[Task details]:
In the records, find every line with the word "nothing" and copy it out.

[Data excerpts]
= Beginning of Section =

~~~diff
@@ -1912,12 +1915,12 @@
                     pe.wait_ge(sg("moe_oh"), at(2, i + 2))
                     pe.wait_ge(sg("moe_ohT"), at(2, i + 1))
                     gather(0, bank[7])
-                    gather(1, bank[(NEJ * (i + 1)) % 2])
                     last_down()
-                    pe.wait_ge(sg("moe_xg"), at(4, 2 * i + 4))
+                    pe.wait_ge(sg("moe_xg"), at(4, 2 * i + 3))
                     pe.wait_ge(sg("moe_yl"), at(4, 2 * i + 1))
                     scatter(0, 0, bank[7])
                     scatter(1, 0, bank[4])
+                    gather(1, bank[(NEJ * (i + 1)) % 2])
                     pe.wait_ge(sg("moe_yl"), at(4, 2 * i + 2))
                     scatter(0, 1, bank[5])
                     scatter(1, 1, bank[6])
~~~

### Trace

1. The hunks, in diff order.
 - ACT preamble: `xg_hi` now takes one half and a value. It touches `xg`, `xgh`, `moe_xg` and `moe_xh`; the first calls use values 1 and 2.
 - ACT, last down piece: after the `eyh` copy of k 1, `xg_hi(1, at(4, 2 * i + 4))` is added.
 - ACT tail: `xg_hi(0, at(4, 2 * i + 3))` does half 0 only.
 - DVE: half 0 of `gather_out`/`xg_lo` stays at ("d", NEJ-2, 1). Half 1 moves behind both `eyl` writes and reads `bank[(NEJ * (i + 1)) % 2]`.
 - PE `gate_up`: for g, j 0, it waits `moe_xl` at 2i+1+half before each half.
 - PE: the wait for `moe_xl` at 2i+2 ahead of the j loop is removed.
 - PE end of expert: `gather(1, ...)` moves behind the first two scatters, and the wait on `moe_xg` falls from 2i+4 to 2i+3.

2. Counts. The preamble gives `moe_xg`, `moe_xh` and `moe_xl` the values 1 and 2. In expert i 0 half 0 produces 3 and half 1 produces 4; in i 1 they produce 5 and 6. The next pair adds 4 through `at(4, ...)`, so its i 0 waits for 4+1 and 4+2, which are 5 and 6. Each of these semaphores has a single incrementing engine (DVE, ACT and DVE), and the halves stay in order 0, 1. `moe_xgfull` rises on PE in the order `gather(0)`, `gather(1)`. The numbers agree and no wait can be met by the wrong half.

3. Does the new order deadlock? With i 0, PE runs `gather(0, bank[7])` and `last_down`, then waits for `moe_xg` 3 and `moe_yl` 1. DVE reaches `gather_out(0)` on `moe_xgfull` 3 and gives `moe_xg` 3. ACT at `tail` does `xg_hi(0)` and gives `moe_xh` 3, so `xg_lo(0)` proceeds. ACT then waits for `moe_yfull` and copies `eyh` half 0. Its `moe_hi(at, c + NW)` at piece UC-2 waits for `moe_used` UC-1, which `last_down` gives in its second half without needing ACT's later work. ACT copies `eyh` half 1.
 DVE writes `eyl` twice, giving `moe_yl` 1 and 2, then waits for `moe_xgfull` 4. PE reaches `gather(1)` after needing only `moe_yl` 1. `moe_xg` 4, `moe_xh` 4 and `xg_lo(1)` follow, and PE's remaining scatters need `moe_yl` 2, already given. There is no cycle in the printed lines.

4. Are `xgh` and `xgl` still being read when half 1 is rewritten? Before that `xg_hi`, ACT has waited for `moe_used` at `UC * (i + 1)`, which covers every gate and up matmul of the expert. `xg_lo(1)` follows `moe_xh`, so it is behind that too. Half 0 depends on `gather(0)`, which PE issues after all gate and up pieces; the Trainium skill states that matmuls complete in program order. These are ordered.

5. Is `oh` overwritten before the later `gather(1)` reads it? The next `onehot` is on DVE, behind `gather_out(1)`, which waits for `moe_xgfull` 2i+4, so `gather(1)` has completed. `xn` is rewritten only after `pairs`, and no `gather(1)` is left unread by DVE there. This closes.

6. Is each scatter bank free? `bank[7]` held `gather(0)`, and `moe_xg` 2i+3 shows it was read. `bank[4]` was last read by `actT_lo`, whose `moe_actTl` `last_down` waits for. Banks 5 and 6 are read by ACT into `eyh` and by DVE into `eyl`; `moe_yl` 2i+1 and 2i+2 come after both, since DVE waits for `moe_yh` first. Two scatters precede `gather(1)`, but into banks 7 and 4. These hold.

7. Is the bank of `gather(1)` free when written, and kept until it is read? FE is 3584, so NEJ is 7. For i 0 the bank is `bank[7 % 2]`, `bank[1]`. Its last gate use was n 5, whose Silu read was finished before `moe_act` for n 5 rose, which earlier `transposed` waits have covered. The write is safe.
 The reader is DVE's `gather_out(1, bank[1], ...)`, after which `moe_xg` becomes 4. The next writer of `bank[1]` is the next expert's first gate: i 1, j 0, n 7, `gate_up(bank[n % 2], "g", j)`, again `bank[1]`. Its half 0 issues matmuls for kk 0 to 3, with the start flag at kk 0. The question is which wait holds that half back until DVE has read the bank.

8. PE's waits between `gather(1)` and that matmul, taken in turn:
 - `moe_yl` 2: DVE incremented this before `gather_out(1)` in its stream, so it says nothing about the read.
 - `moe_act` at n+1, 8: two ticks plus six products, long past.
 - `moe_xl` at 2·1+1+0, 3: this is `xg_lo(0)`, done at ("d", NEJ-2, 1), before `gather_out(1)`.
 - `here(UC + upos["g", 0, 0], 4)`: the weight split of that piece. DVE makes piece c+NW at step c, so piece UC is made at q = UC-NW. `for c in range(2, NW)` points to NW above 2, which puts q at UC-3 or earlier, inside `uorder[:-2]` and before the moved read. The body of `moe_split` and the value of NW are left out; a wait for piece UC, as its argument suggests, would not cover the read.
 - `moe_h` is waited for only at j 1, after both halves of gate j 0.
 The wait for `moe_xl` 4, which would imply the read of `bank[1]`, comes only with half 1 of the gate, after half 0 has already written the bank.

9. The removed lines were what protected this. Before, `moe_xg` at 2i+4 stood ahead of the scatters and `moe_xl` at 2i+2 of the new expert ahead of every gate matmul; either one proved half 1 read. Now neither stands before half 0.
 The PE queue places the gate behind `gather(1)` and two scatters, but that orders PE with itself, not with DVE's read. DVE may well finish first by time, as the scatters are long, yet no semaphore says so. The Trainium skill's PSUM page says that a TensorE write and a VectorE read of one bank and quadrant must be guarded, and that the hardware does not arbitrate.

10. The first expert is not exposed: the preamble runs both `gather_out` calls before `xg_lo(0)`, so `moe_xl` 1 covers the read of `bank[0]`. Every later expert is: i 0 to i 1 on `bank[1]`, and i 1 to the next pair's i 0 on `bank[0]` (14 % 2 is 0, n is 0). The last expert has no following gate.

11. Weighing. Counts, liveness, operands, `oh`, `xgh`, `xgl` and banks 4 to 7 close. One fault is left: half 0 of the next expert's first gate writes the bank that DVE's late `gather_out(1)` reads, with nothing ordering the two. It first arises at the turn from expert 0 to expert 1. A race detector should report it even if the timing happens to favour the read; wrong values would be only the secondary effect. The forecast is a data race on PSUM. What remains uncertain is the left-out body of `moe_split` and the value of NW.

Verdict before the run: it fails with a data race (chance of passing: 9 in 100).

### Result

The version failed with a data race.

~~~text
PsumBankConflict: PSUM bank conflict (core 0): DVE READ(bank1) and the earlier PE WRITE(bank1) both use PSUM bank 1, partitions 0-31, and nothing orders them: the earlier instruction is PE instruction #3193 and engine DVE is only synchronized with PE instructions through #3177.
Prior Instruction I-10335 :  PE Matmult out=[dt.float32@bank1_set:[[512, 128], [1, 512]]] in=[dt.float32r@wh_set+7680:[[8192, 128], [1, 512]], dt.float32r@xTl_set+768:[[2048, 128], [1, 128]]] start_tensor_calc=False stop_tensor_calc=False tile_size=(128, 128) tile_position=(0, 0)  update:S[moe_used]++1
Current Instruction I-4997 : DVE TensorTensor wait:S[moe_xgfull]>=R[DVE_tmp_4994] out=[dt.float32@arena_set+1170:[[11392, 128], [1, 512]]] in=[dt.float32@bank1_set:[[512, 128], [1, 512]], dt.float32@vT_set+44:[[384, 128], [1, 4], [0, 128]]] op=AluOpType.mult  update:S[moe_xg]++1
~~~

= End of Section =

[Exercise result]:
 - `moe_yl` 2: DVE incremented this before `gather_out(1)` in its stream, so it says nothing about the read.
11. Weighing. Counts, liveness, operands, `oh`, `xgh`, `xgl` and banks 4 to 7 close. One fault is left: half 0 of the next expert's first gate writes the bank that DVE's late `gather_out(1)` reads, with nothing ordering the two. It first arises at the turn from expert 0 to expert 1. A race detector should report it even if the timing happens to favour the read; wrong values would be only the secondary effect. The forecast is a data race on PSUM. What remains uncertain is the left-out body of `moe_split` and the value of NW.
PsumBankConflict: PSUM bank conflict (core 0): DVE READ(bank1) and the earlier PE WRITE(bank1) both use PSUM bank 1, partitions 0-31, and nothing orders them: the earlier instruction is PE instruction #3193 and engine DVE is only synchronized with PE instructions through #3177.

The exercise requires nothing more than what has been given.